>>

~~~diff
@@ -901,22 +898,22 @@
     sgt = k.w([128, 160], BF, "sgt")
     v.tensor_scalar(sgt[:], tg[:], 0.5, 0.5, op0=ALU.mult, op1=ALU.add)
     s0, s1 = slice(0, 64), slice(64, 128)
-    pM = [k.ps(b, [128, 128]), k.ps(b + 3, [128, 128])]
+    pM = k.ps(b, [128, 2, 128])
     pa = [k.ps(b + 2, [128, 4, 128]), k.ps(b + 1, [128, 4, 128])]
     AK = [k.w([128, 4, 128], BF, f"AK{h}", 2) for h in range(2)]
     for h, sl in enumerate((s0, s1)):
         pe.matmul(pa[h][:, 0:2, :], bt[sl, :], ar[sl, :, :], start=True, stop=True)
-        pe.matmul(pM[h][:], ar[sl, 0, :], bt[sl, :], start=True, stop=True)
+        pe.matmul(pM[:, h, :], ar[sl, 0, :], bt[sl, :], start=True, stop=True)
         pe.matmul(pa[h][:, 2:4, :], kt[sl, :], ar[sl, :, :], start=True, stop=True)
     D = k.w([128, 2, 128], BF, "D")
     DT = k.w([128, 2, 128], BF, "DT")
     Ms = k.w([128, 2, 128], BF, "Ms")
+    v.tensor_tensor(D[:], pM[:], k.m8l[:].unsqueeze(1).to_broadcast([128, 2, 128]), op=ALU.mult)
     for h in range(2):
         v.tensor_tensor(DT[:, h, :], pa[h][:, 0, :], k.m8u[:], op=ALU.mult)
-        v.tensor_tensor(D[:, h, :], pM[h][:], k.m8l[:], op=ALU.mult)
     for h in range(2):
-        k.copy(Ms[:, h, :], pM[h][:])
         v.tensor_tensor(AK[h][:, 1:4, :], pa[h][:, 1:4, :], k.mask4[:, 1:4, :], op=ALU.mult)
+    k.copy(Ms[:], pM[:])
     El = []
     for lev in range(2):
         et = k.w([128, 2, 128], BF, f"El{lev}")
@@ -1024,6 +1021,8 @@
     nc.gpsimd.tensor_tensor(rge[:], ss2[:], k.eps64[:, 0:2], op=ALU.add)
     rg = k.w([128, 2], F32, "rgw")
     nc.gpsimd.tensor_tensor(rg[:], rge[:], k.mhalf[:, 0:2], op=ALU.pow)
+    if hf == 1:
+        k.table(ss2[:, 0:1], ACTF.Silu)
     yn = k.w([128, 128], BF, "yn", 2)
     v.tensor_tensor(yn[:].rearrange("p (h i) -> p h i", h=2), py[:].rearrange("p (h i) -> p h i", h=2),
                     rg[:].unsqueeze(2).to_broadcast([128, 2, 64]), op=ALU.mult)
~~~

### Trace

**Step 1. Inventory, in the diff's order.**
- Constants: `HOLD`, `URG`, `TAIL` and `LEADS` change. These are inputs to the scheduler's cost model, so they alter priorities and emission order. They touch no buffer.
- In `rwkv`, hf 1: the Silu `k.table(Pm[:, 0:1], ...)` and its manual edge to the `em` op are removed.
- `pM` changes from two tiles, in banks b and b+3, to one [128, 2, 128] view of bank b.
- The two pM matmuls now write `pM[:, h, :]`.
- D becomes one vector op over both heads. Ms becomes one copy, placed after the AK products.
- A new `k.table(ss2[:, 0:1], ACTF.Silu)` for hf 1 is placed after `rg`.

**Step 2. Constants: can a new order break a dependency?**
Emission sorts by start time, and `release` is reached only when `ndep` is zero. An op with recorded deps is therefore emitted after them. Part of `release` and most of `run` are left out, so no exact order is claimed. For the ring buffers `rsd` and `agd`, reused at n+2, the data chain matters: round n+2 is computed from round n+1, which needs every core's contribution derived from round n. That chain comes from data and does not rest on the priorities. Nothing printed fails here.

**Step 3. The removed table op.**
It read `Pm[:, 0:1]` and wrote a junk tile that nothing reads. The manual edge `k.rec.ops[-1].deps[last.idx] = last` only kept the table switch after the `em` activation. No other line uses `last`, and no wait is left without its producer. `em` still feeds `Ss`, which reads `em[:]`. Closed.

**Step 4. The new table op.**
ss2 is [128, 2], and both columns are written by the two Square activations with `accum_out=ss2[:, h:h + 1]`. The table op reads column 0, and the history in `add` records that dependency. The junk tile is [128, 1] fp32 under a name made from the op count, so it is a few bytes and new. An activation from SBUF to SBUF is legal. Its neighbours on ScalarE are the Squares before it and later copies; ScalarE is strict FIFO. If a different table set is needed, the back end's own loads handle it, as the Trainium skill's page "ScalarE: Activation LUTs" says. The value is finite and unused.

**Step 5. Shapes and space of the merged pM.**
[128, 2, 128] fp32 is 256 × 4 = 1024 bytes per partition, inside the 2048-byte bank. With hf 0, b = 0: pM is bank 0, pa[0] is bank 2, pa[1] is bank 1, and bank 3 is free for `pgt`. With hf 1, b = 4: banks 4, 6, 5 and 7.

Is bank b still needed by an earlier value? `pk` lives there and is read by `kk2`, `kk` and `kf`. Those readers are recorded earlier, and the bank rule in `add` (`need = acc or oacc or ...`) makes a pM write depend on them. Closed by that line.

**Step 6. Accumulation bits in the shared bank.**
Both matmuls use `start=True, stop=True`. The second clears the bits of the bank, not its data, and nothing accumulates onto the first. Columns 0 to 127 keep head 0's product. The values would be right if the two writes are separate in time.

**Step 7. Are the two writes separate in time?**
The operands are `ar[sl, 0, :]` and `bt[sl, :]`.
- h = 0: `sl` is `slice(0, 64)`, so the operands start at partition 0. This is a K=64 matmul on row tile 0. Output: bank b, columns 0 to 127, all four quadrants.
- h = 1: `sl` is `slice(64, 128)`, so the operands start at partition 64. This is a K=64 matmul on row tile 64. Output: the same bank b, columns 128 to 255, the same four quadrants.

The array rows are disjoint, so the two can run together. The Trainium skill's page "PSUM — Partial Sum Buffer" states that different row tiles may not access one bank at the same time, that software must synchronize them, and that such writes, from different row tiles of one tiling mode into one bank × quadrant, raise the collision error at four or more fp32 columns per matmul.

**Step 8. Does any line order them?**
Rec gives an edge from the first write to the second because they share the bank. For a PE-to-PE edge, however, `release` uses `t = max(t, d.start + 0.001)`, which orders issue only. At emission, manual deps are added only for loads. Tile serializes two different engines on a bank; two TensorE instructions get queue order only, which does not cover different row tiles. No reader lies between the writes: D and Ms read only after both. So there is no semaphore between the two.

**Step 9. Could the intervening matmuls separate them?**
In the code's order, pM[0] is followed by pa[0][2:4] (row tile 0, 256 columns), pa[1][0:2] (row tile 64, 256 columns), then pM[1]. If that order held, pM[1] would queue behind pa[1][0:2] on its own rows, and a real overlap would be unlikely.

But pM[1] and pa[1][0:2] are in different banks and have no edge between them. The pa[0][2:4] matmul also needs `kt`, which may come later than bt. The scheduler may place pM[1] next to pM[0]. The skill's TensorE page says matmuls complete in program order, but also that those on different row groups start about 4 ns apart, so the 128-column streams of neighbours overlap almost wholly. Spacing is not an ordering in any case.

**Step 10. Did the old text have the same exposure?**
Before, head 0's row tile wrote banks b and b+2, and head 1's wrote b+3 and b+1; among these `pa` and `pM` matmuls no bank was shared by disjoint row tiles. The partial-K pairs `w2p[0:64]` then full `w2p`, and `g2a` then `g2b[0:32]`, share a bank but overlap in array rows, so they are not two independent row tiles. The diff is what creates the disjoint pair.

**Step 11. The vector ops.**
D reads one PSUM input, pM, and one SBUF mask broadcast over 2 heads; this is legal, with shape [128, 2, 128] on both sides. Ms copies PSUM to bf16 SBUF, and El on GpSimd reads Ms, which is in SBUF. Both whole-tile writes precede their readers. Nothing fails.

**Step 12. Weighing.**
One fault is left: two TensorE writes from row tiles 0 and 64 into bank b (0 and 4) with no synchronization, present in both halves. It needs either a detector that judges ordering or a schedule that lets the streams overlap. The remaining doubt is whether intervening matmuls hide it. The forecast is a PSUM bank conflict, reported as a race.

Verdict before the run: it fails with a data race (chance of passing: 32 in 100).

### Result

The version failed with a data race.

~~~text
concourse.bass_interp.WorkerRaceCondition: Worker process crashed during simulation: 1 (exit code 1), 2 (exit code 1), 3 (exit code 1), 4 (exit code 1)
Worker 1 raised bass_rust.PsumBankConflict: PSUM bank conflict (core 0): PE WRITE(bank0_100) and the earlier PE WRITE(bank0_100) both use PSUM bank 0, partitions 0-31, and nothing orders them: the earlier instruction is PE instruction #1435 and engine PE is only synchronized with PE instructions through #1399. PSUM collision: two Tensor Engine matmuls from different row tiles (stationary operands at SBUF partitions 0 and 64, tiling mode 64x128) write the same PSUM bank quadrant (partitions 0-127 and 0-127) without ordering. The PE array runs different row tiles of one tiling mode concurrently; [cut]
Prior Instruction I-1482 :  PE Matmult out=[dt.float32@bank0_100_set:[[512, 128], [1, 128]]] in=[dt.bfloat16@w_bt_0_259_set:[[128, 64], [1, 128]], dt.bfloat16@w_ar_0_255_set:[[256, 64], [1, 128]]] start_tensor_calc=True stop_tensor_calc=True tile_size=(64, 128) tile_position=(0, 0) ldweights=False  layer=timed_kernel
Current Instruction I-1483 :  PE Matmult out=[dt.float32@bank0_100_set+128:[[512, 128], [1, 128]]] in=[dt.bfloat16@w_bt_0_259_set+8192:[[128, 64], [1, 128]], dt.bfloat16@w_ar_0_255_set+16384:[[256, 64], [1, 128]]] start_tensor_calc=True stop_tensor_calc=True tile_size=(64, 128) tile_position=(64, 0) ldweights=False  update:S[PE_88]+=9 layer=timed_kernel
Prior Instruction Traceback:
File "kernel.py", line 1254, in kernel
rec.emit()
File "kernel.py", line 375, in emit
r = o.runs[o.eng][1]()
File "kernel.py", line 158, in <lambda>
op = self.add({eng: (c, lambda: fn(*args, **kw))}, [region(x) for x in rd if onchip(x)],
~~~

<<

(WORK ORDER): What you give back should be exactly the lines of the data above from the line with "touch no buffer." through the line with "new table op.**", both of those included, and nothing more.

(RESPONSE TO THIS EXERCISE):
- Constants: `HOLD`, `URG`, `TAIL` and `LEADS` change. These are inputs to the scheduler's cost model, so they alter priorities and emission order. They touch no buffer.
- In `rwkv`, hf 1: the Silu `k.table(Pm[:, 0:1], ...)` and its manual edge to the `em` op are removed.
- `pM` changes from two tiles, in banks b and b+3, to one [128, 2, 128] view of bank b.
- The two pM matmuls now write `pM[:, h, :]`.
- D becomes one vector op over both heads. Ms becomes one copy, placed after the AK products.
- A new `k.table(ss2[:, 0:1], ACTF.Silu)` for hf 1 is placed after `rg`.

**Step 2. Constants: can a new order break a dependency?**
Emission sorts by start time, and `release` is reached only when `ndep` is zero. An op with recorded deps is therefore emitted after them. Part of `release` and most of `run` are left out, so no exact order is claimed. For the ring buffers `rsd` and `agd`, reused at n+2, the data chain matters: round n+2 is computed from round n+1, which needs every core's contribution derived from round n. That chain comes from data and does not rest on the priorities. Nothing printed fails here.

**Step 3. The removed table op.**
It read `Pm[:, 0:1]` and wrote a junk tile that nothing reads. The manual edge `k.rec.ops[-1].deps[last.idx] = last` only kept the table switch after the `em` activation. No other line uses `last`, and no wait is left without its producer. `em` still feeds `Ss`, which reads `em[:]`. Closed.

**Step 4. The new table op.**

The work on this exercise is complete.